Problem description
Set out exactly, line by line, the stretch of data below that begins at the line containing "its last transpose." and ends at the line containing "then the bank", with both ends kept.

-------- Excerpted data

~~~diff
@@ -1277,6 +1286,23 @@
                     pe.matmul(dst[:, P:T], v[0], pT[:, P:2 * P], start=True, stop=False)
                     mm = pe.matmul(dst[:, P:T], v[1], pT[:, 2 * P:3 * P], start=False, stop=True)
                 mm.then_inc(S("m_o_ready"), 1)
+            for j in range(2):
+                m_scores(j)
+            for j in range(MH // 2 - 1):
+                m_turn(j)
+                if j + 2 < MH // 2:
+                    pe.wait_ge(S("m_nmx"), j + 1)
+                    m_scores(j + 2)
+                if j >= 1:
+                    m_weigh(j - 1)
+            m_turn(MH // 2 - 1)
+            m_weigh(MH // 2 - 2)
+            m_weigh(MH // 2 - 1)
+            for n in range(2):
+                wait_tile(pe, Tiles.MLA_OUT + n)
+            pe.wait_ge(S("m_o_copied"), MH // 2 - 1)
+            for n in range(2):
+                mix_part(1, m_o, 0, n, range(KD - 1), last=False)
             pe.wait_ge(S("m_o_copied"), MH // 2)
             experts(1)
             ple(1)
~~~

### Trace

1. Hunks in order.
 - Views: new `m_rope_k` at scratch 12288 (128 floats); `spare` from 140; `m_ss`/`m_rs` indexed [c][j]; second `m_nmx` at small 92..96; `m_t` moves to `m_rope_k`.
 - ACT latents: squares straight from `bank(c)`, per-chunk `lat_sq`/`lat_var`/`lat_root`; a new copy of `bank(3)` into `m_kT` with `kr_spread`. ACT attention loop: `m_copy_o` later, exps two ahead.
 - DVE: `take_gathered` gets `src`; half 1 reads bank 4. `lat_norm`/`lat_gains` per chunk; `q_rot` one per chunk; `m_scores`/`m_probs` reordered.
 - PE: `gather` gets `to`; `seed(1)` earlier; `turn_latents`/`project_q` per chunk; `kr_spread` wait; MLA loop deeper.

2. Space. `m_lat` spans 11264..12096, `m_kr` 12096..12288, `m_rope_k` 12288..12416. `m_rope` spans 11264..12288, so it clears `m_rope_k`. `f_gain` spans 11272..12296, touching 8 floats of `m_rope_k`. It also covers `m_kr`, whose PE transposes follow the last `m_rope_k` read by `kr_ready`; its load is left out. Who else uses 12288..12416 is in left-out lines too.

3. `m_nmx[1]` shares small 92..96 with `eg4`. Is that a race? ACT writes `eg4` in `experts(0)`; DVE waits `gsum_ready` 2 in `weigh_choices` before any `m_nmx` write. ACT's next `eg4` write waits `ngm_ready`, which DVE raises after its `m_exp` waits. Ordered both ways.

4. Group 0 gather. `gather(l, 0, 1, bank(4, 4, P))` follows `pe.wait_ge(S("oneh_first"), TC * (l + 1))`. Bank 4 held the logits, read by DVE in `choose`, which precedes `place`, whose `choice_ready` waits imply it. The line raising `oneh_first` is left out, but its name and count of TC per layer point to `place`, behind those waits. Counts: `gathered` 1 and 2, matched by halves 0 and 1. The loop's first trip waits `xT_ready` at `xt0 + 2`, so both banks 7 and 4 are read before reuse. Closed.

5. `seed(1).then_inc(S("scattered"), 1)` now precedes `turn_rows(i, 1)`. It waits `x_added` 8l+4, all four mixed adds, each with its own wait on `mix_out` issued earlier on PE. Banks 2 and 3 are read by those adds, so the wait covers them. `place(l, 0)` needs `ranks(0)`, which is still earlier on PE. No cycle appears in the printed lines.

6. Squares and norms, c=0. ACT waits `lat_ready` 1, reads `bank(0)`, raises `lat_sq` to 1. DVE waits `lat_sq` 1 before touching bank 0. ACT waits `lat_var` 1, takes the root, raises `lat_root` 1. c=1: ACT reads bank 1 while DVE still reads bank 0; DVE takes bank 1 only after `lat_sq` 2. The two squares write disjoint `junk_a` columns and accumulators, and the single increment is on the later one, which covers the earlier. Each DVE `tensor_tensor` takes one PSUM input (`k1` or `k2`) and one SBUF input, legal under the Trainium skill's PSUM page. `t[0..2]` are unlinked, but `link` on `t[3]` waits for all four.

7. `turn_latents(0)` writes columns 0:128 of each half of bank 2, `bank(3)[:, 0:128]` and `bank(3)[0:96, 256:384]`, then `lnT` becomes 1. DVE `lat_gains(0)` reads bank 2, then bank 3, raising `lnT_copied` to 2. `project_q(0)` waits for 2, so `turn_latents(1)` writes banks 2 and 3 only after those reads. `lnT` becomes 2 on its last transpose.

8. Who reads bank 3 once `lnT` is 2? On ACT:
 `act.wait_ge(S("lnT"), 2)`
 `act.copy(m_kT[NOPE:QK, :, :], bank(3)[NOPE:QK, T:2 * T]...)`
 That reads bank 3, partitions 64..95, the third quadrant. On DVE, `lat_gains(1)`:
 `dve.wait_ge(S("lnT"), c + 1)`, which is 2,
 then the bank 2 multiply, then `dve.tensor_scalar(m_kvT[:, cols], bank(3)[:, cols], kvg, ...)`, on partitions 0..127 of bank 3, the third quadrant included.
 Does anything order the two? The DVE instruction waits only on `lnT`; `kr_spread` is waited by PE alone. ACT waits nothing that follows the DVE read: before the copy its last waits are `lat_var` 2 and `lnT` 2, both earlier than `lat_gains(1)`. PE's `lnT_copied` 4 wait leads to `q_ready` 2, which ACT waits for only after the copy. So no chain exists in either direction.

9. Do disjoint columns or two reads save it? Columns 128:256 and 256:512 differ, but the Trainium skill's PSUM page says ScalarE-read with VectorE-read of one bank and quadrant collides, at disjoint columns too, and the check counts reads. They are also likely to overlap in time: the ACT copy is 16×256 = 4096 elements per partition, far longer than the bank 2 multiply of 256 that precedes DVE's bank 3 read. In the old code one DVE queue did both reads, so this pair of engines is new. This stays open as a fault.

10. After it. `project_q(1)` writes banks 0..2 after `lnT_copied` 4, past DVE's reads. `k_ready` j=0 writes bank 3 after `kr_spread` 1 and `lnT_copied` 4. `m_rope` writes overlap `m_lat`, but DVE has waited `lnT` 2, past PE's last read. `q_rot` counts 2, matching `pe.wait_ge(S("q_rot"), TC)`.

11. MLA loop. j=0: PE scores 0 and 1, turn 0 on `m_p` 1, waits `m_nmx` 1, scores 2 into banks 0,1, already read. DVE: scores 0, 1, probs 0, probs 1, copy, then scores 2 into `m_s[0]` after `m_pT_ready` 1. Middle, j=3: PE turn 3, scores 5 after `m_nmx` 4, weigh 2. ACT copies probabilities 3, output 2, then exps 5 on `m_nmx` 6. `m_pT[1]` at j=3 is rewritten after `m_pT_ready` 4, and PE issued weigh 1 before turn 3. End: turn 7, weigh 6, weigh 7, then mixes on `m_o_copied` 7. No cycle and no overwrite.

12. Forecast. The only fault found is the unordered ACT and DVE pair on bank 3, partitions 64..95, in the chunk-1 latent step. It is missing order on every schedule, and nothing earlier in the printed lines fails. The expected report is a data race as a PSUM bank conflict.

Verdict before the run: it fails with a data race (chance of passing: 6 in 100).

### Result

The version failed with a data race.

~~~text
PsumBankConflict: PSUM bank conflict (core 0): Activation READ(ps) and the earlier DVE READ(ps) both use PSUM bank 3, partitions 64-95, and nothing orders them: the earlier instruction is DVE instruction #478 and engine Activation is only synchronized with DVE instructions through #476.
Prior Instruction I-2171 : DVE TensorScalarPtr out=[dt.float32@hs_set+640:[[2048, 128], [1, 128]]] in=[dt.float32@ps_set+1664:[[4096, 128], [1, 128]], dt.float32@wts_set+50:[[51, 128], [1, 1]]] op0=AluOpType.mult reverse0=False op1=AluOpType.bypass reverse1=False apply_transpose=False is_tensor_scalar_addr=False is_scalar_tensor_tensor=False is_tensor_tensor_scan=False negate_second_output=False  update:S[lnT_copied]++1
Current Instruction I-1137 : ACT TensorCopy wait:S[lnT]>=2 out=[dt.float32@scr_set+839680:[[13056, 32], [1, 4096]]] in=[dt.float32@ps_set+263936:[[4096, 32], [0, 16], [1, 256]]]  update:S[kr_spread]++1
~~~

----------------

Answer to this task
7. `turn_latents(0)` writes columns 0:128 of each half of bank 2, `bank(3)[:, 0:128]` and `bank(3)[0:96, 256:384]`, then `lnT` becomes 1. DVE `lat_gains(0)` reads bank 2, then bank 3, raising `lnT_copied` to 2. `project_q(0)` waits for 2, so `turn_latents(1)` writes banks 2 and 3 only after those reads. `lnT` becomes 2 on its last transpose.

8. Who reads bank 3 once `lnT` is 2? On ACT:
 `act.wait_ge(S("lnT"), 2)`
 `act.copy(m_kT[NOPE:QK, :, :], bank(3)[NOPE:QK, T:2 * T]...)`
 That reads bank 3, partitions 64..95, the third quadrant. On DVE, `lat_gains(1)`:
 `dve.wait_ge(S("lnT"), c + 1)`, which is 2,
 then the bank 2 multiply, then `dve.tensor_scalar(m_kvT[:, cols], bank(3)[:, cols], kvg, ...)`, on partitions 0..127 of bank 3, the third quadrant included.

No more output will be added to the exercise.